What is needed here is an exact repetition of the records below, beginning at the line that has "and OUT (7)." and stopping after the line that has "2. Unit counts.".

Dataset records
<<<<

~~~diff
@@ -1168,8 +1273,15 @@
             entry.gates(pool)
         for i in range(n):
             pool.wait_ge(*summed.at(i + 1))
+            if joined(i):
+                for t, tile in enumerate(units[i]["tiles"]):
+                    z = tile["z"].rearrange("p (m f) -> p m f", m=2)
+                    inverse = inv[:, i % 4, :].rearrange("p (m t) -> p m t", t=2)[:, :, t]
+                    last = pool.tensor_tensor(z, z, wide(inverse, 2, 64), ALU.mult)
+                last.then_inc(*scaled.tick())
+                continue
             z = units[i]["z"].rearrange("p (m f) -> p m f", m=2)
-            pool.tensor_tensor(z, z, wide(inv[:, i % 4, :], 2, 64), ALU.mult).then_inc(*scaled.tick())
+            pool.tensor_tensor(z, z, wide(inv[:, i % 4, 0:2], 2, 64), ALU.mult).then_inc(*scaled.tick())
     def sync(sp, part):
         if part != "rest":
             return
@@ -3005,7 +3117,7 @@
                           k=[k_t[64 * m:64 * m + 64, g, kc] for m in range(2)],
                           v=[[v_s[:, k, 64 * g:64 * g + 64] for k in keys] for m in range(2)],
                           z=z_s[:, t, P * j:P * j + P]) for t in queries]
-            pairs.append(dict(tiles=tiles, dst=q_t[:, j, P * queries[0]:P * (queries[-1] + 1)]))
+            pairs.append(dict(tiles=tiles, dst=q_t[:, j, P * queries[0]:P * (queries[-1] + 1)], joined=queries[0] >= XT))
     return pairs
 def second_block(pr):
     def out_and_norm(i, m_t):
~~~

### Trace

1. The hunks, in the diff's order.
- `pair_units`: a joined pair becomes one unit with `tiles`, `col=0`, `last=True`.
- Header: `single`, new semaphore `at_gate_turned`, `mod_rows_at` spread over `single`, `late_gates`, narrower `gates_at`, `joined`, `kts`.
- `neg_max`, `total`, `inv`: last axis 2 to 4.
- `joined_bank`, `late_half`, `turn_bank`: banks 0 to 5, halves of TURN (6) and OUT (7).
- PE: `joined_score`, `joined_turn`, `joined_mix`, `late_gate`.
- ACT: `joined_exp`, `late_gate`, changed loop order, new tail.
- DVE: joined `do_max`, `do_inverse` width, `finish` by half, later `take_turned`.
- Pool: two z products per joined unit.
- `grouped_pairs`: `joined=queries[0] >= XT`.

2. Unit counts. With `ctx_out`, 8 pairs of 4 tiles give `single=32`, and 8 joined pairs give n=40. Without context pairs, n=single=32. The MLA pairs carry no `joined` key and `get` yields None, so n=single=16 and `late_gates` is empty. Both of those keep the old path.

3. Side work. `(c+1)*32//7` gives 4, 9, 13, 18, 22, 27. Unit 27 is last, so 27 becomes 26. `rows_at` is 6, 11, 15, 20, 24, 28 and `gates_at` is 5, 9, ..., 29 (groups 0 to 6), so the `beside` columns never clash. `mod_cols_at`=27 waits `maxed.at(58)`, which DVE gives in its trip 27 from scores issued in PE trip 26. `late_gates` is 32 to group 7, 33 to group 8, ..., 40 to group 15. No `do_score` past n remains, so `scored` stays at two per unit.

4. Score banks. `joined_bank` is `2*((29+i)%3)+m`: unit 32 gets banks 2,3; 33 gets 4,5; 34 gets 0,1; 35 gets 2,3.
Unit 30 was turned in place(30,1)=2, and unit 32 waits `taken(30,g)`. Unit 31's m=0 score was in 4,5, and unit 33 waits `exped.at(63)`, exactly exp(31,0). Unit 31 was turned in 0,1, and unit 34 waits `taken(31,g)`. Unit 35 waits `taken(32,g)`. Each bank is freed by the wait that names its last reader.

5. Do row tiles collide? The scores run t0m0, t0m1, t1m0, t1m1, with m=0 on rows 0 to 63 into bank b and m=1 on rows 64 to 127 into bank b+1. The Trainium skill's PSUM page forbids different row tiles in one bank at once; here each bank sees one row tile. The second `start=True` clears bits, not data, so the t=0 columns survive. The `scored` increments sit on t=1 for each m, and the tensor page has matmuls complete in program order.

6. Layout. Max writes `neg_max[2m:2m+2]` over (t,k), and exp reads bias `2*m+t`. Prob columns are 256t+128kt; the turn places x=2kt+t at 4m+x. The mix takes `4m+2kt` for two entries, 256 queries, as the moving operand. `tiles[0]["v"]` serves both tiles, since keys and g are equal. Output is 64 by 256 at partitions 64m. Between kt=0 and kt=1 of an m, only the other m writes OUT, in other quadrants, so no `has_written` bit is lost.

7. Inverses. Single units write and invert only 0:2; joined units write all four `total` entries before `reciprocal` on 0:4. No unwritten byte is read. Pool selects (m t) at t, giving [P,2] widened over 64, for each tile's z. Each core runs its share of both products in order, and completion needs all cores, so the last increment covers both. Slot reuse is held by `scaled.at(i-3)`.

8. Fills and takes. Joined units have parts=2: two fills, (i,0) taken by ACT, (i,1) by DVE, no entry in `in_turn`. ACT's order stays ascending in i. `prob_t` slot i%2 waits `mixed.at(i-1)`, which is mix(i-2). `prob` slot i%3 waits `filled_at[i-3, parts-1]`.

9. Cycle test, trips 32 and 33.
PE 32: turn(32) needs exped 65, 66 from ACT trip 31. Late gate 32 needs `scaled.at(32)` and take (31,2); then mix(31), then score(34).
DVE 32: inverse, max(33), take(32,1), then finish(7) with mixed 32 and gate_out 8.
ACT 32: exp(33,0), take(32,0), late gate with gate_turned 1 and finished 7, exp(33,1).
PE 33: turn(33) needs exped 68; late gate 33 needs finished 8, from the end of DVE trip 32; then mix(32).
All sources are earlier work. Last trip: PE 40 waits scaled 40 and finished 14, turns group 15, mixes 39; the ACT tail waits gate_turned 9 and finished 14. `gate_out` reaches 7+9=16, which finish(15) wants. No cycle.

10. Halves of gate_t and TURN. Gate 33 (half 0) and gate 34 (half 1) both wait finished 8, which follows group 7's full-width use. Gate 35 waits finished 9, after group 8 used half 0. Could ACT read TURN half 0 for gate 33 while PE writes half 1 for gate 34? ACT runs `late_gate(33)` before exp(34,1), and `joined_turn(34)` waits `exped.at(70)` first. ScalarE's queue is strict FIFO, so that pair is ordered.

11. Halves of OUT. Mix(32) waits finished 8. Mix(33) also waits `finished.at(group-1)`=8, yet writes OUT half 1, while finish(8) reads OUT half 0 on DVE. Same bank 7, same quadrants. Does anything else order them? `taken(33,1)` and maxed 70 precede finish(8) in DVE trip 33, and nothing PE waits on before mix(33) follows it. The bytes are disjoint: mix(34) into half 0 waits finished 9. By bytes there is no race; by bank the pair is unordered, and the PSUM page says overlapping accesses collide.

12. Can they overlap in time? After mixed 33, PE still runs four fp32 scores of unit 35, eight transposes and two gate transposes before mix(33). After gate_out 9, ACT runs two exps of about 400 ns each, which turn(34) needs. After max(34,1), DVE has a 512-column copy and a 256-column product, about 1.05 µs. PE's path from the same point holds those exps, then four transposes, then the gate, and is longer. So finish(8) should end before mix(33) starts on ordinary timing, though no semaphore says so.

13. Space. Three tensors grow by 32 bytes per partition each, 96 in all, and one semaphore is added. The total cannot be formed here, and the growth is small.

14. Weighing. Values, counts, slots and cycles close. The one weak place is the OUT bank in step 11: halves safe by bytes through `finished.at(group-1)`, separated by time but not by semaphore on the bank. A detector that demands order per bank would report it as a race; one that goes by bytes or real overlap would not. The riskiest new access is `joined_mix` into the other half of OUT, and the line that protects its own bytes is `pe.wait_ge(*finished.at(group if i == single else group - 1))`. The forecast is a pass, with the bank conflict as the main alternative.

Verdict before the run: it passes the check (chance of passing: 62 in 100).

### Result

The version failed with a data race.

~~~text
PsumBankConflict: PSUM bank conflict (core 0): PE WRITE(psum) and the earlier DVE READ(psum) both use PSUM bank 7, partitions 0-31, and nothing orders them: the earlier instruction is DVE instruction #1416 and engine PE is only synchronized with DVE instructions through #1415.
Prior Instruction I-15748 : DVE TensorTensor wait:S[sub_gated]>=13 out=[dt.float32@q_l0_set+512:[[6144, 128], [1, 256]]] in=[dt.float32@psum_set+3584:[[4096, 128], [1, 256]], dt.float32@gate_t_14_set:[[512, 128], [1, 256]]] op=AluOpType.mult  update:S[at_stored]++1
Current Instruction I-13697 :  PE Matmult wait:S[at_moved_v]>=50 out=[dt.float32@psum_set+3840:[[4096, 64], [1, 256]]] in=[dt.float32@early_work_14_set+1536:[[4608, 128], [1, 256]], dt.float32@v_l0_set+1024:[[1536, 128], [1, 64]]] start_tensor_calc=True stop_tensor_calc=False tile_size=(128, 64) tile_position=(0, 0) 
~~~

>>>>

__Answer to the exercise__.
- `joined_bank`, `late_half`, `turn_bank`: banks 0 to 5, halves of TURN (6) and OUT (7).
- PE: `joined_score`, `joined_turn`, `joined_mix`, `late_gate`.
- ACT: `joined_exp`, `late_gate`, changed loop order, new tail.
- DVE: joined `do_max`, `do_inverse` width, `finish` by half, later `take_turned`.
- Pool: two z products per joined unit.
- `grouped_pairs`: `joined=queries[0] >= XT`.

2. Unit counts. With `ctx_out`, 8 pairs of 4 tiles give `single=32`, and 8 joined pairs give n=40. Without context pairs, n=single=32. The MLA pairs carry no `joined` key and `get` yields None, so n=single=16 and `late_gates` is empty. Both of those keep the old path.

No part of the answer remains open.